[Exercise goal]:
Could the lines from the one with "V.tensor_copy(gT[:], pgt[0:16, 0:32])" through the end of the listing be restated exactly, with nothing else included?

<<<<

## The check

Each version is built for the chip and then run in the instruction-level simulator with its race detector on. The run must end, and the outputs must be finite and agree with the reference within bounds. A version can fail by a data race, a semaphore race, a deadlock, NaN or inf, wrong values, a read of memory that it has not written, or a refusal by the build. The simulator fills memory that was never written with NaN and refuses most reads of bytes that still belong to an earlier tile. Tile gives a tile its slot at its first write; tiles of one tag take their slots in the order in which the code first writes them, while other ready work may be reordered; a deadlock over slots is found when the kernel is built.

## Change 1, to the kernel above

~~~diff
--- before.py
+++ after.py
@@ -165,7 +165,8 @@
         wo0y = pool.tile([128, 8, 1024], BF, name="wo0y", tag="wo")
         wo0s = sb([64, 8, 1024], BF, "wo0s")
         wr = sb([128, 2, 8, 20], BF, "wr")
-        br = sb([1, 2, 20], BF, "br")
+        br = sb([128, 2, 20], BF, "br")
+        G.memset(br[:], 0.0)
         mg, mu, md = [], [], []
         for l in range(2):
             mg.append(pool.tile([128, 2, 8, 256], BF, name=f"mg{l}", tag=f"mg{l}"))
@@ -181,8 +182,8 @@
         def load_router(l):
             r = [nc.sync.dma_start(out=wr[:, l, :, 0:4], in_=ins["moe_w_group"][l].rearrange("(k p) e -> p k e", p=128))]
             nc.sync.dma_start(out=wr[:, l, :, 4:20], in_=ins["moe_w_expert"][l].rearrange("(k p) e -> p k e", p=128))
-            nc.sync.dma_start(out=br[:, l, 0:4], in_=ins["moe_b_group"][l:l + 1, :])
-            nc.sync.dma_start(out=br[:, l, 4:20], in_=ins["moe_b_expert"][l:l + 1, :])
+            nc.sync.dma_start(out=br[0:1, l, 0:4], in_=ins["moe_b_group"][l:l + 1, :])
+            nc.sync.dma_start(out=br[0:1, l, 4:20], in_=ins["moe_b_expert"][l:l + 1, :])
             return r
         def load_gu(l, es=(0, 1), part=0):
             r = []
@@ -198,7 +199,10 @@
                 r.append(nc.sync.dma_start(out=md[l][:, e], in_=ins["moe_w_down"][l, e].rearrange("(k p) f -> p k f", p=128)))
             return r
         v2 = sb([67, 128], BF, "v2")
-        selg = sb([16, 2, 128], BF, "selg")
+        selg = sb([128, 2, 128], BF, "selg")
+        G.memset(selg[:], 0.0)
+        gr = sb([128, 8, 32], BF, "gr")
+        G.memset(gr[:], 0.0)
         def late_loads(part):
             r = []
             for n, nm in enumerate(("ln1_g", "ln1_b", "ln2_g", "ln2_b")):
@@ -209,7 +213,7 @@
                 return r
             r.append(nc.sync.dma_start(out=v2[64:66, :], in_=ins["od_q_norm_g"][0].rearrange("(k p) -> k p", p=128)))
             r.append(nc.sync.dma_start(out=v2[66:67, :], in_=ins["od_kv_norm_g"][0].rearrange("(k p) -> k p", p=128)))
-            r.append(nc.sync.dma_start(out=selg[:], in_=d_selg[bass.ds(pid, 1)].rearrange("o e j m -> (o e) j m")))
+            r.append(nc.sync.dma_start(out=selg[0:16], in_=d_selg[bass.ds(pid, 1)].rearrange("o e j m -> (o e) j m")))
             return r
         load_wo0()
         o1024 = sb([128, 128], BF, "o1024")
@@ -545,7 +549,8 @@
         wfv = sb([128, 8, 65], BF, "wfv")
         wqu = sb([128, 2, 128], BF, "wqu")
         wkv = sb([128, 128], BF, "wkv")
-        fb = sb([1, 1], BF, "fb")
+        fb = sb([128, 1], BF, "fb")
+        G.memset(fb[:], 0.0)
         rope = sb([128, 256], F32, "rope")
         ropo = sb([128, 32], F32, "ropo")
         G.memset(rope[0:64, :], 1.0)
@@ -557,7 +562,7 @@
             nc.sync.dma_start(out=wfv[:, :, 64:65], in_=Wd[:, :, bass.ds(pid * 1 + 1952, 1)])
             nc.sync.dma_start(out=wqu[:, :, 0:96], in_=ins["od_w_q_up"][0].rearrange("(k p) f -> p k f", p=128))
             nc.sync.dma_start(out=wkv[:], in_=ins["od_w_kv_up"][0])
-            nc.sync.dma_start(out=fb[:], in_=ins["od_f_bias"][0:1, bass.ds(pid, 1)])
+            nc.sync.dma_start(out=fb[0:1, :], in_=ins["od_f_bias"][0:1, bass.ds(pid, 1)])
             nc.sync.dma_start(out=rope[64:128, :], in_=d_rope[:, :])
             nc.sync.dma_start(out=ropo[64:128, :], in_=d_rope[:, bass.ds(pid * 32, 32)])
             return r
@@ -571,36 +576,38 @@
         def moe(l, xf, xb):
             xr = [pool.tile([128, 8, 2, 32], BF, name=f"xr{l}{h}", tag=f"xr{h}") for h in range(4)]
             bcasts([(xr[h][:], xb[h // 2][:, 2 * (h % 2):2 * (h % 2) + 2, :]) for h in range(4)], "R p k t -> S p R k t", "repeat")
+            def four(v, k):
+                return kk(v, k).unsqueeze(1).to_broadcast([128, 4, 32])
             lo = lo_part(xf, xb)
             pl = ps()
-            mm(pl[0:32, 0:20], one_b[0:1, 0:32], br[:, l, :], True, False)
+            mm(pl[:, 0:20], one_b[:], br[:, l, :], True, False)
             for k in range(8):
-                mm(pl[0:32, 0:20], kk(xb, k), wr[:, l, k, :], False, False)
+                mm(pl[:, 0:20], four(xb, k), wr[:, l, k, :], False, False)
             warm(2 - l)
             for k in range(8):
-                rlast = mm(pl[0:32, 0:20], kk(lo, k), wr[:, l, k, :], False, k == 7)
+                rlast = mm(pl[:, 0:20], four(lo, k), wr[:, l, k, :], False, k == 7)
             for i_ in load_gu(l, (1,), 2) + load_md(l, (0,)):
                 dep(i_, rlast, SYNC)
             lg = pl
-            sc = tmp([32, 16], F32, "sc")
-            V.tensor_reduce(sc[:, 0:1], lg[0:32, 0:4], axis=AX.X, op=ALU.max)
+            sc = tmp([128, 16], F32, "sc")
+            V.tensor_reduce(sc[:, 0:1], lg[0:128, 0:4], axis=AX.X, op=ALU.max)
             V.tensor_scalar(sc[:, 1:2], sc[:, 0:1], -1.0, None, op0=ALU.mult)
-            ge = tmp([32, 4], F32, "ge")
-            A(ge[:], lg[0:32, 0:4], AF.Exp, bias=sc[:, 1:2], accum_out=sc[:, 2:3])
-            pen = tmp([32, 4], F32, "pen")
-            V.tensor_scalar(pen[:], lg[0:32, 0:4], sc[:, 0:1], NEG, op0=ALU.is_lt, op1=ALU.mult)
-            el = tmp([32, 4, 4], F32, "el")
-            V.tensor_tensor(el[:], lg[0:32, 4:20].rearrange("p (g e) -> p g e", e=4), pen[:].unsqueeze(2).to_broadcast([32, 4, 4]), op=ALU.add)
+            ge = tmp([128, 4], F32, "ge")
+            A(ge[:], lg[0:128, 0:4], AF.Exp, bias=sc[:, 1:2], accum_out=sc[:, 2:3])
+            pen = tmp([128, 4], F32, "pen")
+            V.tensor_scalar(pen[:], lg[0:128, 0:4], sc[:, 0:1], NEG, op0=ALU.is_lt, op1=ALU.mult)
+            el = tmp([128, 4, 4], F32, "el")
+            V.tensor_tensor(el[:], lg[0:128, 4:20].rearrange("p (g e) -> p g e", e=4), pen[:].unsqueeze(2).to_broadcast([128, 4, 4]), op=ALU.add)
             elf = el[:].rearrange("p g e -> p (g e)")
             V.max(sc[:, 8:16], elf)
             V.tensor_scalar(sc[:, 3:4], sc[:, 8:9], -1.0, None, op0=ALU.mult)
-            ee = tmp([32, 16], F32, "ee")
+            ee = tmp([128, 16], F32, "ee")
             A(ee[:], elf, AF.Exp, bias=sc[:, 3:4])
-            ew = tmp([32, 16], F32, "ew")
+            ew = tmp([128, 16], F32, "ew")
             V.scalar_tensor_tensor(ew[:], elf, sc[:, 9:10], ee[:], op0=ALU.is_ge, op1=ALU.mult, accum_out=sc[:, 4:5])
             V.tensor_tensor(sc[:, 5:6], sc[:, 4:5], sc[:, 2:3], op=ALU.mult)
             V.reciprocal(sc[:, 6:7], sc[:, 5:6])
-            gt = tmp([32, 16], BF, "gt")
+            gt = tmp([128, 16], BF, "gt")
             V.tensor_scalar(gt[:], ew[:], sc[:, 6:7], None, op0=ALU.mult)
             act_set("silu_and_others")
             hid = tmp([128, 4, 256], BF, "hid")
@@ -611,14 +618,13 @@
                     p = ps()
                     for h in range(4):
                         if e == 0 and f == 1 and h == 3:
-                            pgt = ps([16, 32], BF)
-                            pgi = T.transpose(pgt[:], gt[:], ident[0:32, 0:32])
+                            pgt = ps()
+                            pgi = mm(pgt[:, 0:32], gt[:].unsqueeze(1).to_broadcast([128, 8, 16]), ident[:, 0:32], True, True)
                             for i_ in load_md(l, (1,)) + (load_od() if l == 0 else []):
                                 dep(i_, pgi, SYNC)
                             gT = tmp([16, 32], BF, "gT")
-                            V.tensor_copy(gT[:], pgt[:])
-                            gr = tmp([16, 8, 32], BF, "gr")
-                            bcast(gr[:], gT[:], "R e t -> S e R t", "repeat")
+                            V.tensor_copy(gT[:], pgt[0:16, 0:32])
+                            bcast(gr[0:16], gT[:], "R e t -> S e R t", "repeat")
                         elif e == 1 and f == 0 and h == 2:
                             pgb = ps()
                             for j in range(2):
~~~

>>>>

[Completed exercise]:
+                            V.tensor_copy(gT[:], pgt[0:16, 0:32])
+                            bcast(gr[0:16], gT[:], "R e t -> S e R t", "repeat")
                         elif e == 1 and f == 0 and h == 2:
                             pgb = ps()
                             for j in range(2):
~~~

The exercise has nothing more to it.